- [Task details] Starting at the top of the entries below, set down each line exactly as written, and stop after the line containing "NEG_INF = -1e30".

[Collected data]
>>>>>

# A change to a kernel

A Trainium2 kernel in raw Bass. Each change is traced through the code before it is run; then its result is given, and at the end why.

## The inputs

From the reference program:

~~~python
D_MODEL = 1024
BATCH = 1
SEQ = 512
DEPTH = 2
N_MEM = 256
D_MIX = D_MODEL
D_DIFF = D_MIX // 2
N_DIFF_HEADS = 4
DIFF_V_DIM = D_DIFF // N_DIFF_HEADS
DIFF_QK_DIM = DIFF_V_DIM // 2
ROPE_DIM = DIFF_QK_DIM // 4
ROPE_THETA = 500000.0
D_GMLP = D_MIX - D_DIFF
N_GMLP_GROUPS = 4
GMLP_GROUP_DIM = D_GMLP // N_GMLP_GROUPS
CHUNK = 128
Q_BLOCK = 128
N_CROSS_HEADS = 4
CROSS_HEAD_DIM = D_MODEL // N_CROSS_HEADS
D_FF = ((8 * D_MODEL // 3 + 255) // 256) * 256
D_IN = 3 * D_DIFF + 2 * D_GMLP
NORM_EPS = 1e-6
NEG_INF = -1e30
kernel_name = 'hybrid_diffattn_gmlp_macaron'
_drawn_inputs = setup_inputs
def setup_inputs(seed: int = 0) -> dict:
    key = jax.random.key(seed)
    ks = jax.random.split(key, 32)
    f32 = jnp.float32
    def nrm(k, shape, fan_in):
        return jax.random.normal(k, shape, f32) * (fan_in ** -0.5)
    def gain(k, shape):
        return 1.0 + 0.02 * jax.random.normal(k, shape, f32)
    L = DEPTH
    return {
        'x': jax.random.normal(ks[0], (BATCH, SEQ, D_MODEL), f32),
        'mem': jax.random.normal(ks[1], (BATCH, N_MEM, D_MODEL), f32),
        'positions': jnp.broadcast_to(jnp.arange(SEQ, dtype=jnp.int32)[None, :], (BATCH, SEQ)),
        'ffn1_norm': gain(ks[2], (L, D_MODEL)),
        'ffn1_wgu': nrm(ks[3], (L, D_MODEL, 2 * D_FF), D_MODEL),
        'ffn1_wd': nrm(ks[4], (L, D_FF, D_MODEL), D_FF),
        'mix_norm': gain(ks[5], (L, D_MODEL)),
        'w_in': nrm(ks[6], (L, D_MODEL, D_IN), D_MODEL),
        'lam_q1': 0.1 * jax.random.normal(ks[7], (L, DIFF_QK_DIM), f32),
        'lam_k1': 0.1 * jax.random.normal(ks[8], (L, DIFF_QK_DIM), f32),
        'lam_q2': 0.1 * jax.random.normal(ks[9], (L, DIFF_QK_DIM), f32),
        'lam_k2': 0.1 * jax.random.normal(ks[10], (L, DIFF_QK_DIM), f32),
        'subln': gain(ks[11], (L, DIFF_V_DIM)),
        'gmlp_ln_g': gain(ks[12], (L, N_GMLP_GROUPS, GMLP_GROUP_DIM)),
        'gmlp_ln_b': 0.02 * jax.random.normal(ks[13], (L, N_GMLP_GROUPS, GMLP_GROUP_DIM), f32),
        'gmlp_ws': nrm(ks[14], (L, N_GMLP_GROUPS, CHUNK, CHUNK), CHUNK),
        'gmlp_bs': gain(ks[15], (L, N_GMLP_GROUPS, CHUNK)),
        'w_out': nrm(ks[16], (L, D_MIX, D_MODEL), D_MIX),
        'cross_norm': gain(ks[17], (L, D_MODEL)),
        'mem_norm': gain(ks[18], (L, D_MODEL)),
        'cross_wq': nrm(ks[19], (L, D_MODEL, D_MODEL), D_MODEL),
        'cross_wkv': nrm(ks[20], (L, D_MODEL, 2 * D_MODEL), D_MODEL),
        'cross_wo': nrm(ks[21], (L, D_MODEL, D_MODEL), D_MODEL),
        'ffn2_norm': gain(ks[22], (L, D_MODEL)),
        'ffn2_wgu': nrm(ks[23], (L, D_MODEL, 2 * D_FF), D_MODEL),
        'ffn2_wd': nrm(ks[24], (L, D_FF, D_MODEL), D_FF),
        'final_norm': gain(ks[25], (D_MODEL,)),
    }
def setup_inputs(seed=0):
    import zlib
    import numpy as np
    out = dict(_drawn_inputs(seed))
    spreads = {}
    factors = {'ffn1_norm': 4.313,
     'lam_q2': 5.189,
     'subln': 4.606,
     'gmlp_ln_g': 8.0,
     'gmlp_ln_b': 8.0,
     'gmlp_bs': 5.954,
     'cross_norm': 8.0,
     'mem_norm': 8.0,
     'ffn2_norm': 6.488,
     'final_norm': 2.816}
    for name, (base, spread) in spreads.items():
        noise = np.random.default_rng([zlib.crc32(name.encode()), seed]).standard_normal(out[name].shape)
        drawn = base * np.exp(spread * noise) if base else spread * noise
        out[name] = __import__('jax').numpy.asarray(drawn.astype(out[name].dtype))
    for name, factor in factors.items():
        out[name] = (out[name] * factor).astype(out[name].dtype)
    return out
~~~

<<<<<

- [Answer area]
# A change to a kernel

A Trainium2 kernel in raw Bass. Each change is traced through the code before it is run; then its result is given, and at the end why.

## The inputs

From the reference program:

~~~python
D_MODEL = 1024
BATCH = 1
SEQ = 512
DEPTH = 2
N_MEM = 256
D_MIX = D_MODEL
D_DIFF = D_MIX // 2
N_DIFF_HEADS = 4
DIFF_V_DIM = D_DIFF // N_DIFF_HEADS
DIFF_QK_DIM = DIFF_V_DIM // 2
ROPE_DIM = DIFF_QK_DIM // 4
ROPE_THETA = 500000.0
D_GMLP = D_MIX - D_DIFF
N_GMLP_GROUPS = 4
GMLP_GROUP_DIM = D_GMLP // N_GMLP_GROUPS
CHUNK = 128
Q_BLOCK = 128
N_CROSS_HEADS = 4
CROSS_HEAD_DIM = D_MODEL // N_CROSS_HEADS
D_FF = ((8 * D_MODEL // 3 + 255) // 256) * 256
D_IN = 3 * D_DIFF + 2 * D_GMLP
NORM_EPS = 1e-6
NEG_INF = -1e30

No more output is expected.